TASK GOAL → Every line in the entries that holds "after" should be identified and copied.

RECORD SET →
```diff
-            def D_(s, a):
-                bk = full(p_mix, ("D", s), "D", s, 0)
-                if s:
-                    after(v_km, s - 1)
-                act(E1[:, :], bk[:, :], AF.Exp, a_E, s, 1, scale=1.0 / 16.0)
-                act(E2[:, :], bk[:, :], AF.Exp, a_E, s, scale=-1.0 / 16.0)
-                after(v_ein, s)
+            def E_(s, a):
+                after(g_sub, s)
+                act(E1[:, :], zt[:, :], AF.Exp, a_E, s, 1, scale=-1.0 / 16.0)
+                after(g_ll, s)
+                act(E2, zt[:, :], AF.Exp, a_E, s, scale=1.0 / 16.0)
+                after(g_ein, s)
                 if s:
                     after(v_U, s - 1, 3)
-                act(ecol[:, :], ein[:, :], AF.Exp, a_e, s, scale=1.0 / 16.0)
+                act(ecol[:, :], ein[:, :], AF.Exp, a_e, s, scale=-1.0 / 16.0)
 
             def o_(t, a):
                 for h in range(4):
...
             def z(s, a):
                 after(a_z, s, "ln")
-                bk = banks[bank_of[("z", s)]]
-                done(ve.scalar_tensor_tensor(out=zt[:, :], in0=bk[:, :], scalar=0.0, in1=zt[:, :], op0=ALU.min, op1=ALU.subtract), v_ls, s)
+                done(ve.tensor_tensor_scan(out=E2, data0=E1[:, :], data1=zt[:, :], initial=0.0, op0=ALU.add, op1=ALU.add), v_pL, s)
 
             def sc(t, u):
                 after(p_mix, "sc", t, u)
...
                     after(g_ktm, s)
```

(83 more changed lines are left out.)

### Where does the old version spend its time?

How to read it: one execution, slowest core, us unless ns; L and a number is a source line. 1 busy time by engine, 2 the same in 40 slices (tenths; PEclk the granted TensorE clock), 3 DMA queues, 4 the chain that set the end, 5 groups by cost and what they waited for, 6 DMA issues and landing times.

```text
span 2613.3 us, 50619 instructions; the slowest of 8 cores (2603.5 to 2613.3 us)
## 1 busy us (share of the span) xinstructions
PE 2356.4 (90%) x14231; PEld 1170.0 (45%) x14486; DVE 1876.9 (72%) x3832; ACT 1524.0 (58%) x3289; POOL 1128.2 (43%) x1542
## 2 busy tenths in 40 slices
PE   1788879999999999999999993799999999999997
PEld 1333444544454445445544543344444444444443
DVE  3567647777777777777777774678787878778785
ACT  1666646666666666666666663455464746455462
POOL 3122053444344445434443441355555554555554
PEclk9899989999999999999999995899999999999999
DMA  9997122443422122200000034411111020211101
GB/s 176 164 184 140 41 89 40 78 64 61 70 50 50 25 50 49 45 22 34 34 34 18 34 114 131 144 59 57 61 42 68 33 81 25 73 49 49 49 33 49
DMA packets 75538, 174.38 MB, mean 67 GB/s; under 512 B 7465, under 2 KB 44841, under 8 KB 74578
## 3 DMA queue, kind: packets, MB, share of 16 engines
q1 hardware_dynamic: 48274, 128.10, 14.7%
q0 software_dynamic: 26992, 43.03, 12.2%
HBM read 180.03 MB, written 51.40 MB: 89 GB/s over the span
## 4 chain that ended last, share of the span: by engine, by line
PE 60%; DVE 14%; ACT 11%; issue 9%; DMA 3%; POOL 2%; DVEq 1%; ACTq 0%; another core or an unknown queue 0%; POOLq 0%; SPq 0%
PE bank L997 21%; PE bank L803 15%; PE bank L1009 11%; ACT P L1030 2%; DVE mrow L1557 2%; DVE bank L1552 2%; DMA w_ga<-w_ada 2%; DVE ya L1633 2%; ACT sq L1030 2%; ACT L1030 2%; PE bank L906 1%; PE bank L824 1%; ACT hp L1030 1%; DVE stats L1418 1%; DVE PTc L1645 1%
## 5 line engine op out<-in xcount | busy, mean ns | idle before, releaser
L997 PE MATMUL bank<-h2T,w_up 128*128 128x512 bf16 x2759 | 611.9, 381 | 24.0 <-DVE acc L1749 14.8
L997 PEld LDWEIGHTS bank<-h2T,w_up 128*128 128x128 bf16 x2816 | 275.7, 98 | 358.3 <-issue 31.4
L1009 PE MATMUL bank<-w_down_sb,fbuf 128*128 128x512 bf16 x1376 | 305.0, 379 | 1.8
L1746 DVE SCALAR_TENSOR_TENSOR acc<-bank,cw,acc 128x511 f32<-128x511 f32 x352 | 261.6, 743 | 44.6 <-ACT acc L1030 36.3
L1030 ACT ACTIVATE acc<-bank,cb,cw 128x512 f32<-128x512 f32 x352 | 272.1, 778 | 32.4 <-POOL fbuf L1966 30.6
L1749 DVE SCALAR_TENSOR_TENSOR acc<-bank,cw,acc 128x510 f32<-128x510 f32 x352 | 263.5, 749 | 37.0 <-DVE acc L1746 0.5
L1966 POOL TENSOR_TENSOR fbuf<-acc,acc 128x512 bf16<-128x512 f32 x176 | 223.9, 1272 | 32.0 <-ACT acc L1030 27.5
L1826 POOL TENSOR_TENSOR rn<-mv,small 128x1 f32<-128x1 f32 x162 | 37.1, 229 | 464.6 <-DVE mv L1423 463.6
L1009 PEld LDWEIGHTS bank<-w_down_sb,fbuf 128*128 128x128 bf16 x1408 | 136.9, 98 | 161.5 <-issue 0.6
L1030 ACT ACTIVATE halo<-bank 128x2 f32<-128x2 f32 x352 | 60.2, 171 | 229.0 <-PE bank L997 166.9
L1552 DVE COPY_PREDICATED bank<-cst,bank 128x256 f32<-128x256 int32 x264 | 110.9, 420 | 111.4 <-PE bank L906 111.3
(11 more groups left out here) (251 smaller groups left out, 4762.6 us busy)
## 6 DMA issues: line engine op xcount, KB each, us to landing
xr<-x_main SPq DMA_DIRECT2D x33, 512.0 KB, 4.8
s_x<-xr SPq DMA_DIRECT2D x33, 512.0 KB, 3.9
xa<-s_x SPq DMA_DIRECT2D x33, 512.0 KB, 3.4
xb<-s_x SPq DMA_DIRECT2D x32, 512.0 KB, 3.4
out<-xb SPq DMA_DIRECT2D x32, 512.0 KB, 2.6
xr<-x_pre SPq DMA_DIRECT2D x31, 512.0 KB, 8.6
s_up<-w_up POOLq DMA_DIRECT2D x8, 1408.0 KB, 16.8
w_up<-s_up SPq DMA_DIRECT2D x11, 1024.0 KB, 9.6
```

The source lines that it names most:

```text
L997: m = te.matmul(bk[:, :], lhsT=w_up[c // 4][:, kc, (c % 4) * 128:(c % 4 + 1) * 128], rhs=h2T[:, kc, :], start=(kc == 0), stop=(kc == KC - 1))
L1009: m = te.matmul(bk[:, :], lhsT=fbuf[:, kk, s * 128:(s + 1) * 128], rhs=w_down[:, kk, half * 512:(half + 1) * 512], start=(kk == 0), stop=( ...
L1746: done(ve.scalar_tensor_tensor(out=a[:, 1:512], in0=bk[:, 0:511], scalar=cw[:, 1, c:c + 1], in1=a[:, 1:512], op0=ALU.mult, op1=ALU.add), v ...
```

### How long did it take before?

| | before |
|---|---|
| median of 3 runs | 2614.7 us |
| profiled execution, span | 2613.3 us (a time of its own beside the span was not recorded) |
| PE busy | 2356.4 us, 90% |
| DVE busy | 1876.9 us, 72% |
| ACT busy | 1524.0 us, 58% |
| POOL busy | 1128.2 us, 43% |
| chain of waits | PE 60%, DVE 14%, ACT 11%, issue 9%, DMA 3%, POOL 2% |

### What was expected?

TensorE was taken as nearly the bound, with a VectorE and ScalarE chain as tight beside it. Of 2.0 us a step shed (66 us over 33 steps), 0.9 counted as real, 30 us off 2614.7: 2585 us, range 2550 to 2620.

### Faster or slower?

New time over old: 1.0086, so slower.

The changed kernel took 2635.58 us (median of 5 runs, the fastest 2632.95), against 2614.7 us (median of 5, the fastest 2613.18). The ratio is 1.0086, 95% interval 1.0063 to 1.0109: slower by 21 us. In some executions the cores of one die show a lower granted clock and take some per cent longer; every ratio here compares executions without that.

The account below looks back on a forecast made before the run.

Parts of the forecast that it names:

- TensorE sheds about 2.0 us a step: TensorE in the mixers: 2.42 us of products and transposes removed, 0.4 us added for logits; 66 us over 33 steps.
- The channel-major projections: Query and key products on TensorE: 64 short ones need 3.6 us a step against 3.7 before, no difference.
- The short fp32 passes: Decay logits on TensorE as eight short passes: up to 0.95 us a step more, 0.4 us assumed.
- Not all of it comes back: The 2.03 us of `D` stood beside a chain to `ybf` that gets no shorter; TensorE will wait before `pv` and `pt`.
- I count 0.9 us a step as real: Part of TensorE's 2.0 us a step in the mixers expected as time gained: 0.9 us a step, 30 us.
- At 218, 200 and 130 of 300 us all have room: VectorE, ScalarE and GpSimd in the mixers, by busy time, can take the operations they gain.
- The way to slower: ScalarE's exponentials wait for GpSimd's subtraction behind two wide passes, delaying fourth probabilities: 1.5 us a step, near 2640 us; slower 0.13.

RESPONSE AREA →
-                    after(v_km, s - 1)
-                after(v_ein, s)
+                after(g_sub, s)
+                after(g_ll, s)
+                after(g_ein, s)
                     after(v_U, s - 1, 3)
                 after(a_z, s, "ln")
                 after(p_mix, "sc", t, u)
                     after(g_ktm, s)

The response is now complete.